[Data records]
• • • •

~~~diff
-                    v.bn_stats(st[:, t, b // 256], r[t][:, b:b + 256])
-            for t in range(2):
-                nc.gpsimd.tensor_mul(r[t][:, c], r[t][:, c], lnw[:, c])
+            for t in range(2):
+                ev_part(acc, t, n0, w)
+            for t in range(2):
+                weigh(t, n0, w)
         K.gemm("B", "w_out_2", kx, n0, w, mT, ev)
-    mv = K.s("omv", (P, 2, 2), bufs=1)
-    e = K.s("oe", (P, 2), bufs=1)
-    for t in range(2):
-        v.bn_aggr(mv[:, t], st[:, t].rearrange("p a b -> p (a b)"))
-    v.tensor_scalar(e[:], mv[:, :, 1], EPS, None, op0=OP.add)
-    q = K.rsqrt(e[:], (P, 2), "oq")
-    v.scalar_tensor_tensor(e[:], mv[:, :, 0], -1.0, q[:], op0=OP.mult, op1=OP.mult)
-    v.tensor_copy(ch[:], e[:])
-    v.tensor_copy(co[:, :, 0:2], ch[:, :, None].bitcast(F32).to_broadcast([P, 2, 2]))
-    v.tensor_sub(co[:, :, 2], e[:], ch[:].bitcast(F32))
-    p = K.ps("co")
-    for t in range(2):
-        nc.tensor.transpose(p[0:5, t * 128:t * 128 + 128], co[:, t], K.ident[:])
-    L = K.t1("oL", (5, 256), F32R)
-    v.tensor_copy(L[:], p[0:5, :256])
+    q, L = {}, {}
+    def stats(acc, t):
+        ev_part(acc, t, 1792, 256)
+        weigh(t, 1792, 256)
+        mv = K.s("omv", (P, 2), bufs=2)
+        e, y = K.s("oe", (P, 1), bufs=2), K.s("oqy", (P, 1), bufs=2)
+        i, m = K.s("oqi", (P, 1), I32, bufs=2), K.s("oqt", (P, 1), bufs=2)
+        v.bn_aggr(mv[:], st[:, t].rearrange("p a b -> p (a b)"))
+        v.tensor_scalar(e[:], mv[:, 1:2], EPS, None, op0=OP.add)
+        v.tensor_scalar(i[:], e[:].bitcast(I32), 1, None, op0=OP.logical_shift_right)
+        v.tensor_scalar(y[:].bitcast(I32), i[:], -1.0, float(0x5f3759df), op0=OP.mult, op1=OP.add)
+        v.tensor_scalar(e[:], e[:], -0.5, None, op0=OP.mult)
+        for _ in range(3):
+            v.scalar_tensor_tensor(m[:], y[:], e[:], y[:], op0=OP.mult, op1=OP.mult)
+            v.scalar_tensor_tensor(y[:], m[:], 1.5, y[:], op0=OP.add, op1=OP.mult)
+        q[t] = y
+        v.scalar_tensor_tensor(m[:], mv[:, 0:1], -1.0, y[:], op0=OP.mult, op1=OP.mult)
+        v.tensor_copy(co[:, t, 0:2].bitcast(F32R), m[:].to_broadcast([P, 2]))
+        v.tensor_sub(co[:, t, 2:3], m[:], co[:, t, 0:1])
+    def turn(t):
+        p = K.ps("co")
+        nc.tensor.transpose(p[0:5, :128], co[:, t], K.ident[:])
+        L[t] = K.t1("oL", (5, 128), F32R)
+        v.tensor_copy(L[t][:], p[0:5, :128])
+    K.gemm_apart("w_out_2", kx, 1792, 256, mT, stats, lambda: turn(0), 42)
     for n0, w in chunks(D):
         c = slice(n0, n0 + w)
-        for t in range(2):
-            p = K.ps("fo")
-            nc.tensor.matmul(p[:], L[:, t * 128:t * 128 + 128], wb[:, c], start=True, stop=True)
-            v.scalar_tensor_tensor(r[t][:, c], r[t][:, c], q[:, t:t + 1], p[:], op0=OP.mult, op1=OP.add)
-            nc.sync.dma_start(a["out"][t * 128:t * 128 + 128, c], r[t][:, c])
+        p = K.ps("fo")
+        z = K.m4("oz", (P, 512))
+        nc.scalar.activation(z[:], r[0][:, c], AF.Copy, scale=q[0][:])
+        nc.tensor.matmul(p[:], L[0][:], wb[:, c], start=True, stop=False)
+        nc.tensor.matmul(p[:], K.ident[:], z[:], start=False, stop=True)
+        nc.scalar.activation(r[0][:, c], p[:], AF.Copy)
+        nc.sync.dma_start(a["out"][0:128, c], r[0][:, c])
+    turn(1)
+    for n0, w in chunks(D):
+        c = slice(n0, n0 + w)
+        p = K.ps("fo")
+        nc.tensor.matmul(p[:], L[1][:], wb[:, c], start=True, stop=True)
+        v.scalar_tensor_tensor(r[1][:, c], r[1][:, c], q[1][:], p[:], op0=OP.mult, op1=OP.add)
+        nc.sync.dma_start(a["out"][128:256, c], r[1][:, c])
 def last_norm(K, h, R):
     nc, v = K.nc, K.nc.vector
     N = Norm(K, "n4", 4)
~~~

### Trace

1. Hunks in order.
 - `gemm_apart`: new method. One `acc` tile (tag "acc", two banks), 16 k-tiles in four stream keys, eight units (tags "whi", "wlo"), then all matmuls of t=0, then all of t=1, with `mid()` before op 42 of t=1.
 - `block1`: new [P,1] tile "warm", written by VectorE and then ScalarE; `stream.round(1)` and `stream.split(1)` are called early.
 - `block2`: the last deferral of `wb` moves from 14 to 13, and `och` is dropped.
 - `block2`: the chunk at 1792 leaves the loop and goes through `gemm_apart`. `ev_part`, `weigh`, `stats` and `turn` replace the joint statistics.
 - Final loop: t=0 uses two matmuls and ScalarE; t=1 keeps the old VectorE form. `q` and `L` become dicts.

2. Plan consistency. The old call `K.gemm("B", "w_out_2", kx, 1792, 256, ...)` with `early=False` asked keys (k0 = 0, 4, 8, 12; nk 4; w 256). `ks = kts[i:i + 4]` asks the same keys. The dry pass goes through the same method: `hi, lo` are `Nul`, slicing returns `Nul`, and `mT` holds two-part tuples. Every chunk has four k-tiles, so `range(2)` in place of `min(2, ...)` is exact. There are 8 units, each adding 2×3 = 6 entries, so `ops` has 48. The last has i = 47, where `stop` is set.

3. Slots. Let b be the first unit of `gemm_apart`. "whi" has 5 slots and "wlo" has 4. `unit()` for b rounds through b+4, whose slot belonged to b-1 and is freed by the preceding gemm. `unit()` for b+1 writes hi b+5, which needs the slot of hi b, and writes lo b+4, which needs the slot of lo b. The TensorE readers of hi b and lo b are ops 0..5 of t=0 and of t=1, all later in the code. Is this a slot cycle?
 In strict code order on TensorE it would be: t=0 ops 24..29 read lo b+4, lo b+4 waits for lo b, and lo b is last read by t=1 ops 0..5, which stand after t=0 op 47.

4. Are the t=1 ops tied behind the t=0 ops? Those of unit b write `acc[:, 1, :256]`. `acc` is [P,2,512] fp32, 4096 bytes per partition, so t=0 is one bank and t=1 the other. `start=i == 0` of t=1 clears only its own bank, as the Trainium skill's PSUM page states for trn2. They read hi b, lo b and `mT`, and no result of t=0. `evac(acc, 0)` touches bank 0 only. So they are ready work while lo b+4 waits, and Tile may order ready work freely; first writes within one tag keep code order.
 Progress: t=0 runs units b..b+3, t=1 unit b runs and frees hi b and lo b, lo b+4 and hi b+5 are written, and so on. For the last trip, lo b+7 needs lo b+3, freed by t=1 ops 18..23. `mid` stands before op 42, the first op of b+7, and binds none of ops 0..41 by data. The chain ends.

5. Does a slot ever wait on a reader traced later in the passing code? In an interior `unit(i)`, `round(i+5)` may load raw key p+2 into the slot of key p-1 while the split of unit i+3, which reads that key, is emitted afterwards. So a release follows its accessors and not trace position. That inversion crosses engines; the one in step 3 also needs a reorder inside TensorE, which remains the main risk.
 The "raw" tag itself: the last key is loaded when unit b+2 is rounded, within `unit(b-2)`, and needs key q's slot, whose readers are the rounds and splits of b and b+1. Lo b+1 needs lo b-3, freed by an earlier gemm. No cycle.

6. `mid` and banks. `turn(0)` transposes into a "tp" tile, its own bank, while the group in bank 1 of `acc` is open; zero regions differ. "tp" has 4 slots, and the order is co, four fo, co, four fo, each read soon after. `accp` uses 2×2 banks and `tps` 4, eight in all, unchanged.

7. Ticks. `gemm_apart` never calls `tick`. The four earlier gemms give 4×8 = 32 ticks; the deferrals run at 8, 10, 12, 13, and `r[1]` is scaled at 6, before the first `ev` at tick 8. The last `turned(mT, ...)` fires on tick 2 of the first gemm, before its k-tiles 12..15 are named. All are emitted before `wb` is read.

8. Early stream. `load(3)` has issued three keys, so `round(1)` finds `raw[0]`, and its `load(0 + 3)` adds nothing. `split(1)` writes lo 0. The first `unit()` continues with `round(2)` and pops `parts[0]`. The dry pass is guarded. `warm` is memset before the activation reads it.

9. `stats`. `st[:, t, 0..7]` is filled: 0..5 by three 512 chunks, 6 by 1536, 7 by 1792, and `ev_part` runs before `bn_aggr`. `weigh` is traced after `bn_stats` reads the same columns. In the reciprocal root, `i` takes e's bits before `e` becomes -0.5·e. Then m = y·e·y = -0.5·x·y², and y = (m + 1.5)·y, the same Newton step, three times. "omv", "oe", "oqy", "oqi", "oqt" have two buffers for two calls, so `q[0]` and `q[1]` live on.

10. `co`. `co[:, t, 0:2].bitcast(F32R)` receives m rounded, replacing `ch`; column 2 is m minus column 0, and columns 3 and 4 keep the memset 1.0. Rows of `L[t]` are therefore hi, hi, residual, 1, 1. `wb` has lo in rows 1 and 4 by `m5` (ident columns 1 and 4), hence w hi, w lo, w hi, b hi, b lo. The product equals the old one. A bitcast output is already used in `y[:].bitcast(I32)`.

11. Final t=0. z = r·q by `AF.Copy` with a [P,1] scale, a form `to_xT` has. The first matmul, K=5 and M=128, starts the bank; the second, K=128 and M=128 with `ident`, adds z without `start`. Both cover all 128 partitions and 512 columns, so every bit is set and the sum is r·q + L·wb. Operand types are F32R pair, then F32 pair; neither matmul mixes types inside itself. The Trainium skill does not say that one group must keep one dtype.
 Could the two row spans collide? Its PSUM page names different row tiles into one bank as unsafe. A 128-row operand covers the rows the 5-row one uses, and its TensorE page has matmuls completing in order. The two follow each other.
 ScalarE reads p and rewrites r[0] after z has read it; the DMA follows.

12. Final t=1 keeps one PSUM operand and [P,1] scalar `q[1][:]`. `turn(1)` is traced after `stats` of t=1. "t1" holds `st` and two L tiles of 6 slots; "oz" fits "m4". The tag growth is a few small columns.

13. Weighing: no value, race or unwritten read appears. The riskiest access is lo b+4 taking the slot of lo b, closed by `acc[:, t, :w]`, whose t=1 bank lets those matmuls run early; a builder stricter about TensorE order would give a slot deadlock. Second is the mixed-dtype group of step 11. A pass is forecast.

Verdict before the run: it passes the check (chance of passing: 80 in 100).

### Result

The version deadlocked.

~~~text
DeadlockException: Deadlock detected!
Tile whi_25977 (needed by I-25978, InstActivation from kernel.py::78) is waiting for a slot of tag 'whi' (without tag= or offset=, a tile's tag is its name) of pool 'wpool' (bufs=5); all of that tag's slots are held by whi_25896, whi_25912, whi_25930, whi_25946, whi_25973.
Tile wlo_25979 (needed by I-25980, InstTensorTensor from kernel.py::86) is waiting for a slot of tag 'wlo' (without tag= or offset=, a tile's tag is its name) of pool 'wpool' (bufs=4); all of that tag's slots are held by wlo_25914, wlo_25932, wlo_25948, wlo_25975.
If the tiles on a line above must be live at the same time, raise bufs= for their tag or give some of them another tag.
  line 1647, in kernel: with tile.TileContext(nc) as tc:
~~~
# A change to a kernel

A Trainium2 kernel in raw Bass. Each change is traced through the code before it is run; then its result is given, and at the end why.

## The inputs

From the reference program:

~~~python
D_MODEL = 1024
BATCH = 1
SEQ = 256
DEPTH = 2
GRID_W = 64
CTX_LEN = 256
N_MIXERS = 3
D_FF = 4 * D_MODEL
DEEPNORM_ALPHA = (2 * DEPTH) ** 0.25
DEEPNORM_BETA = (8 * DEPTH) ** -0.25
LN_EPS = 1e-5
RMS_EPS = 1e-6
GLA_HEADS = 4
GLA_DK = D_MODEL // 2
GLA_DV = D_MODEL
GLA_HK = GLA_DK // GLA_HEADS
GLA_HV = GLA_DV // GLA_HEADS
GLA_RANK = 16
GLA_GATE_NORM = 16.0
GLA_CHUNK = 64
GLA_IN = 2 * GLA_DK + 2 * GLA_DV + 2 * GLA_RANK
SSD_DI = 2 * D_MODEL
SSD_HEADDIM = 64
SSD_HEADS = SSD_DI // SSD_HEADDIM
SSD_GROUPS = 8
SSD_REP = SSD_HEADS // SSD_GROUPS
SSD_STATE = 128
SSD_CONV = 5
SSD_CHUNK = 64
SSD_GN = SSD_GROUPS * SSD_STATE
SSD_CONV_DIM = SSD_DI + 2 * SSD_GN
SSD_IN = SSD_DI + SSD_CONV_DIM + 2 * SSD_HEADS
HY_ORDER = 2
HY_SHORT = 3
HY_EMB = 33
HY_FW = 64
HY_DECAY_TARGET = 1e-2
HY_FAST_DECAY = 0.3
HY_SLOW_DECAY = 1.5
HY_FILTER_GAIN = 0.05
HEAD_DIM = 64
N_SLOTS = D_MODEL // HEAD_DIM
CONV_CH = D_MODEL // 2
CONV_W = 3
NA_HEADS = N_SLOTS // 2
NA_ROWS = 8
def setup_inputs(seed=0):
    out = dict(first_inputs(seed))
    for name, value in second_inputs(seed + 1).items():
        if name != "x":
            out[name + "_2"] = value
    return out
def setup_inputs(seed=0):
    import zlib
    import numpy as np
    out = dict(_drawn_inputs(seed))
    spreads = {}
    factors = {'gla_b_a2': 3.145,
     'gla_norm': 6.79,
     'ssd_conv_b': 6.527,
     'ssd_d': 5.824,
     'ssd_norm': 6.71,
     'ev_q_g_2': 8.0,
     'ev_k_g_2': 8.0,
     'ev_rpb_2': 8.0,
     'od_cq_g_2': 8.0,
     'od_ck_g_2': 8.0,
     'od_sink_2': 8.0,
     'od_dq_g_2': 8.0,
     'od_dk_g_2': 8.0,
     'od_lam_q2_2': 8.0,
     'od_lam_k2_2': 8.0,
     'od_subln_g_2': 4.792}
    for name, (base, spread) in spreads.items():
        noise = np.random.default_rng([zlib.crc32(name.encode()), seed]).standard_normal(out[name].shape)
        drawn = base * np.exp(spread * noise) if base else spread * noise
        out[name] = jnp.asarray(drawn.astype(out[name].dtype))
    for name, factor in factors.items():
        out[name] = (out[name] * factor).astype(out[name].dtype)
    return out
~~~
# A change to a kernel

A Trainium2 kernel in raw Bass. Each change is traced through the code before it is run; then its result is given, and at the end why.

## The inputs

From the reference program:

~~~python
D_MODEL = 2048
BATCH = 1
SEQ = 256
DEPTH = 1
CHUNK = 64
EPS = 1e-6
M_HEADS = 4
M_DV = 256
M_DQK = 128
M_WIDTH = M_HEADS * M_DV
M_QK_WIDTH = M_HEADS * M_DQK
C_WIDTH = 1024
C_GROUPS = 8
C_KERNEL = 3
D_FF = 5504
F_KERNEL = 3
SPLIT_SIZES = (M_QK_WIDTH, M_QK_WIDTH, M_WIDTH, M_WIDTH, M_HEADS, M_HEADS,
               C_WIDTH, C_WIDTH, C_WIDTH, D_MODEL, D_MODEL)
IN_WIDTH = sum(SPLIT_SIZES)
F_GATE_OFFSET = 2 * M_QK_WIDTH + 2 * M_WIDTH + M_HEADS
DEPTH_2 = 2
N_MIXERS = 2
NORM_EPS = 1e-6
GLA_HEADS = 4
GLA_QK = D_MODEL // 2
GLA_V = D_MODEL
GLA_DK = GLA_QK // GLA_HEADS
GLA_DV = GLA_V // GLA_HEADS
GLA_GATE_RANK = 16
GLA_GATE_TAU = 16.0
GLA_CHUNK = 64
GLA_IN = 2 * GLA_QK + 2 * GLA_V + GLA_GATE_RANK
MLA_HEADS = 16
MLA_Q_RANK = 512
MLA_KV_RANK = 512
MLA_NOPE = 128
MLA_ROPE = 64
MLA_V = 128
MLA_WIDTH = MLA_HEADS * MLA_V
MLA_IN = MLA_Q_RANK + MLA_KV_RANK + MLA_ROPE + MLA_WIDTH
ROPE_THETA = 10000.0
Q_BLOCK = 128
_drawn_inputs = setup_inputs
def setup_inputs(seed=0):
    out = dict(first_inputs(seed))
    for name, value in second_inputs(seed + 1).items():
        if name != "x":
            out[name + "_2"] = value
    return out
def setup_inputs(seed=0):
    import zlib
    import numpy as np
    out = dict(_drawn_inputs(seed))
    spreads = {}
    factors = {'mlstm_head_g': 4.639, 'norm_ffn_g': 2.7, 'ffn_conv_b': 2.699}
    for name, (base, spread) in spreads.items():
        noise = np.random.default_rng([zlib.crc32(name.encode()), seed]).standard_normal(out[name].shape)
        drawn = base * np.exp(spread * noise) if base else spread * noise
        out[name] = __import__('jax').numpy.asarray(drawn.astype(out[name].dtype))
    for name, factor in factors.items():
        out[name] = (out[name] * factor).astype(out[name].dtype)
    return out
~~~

• • • •

## ASSIGNED TASK
Looking through the data above, count the lines that include the string "keeps" and give only the count.

## SOLUTION BELOW
2